▶ [DESCRIPTION OF THE TASK]
Where the word "self" occurs in a line of the listing below, copy that line.

▶ [EXTRACTED ENTRIES]
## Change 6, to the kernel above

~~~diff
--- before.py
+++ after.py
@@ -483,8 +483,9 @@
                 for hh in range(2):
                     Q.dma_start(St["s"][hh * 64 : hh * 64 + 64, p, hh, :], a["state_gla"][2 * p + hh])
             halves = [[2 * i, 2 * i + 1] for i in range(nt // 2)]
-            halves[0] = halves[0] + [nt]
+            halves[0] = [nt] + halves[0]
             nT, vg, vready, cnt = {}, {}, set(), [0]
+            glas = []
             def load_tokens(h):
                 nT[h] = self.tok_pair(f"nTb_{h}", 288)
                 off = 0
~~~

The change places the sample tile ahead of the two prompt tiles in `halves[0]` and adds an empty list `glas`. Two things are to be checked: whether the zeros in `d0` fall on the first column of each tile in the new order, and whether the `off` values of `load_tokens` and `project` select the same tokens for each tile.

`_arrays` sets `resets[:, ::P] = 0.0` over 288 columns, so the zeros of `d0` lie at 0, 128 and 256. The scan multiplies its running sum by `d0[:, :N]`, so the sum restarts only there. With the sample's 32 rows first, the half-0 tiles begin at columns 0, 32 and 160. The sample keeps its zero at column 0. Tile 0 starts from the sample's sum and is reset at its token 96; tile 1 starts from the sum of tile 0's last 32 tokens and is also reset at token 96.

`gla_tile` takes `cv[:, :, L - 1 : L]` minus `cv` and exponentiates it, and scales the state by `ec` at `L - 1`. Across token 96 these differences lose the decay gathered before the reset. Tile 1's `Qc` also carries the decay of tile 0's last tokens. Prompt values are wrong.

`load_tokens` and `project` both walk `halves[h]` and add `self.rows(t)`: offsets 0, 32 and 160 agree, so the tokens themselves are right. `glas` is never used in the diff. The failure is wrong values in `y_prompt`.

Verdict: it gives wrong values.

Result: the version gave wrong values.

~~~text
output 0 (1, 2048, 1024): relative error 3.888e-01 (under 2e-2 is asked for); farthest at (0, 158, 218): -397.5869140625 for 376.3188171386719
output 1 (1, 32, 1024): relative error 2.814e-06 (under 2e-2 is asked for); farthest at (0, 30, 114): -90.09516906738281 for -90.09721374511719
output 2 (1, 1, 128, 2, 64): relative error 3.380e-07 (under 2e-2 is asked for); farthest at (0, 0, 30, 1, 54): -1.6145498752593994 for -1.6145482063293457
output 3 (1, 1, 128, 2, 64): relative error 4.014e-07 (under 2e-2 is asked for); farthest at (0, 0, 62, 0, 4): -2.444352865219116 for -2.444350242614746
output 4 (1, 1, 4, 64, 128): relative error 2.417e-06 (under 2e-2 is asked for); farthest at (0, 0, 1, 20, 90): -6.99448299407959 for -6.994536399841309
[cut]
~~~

▶ [EXERCISE SOLUTION]
                 nT[h] = self.tok_pair(f"nTb_{h}", 288)
`load_tokens` and `project` both walk `halves[h]` and add `self.rows(t)`: offsets 0, 32 and 160 agree, so the tokens themselves are right. `glas` is never used in the diff. The failure is wrong values in `y_prompt`.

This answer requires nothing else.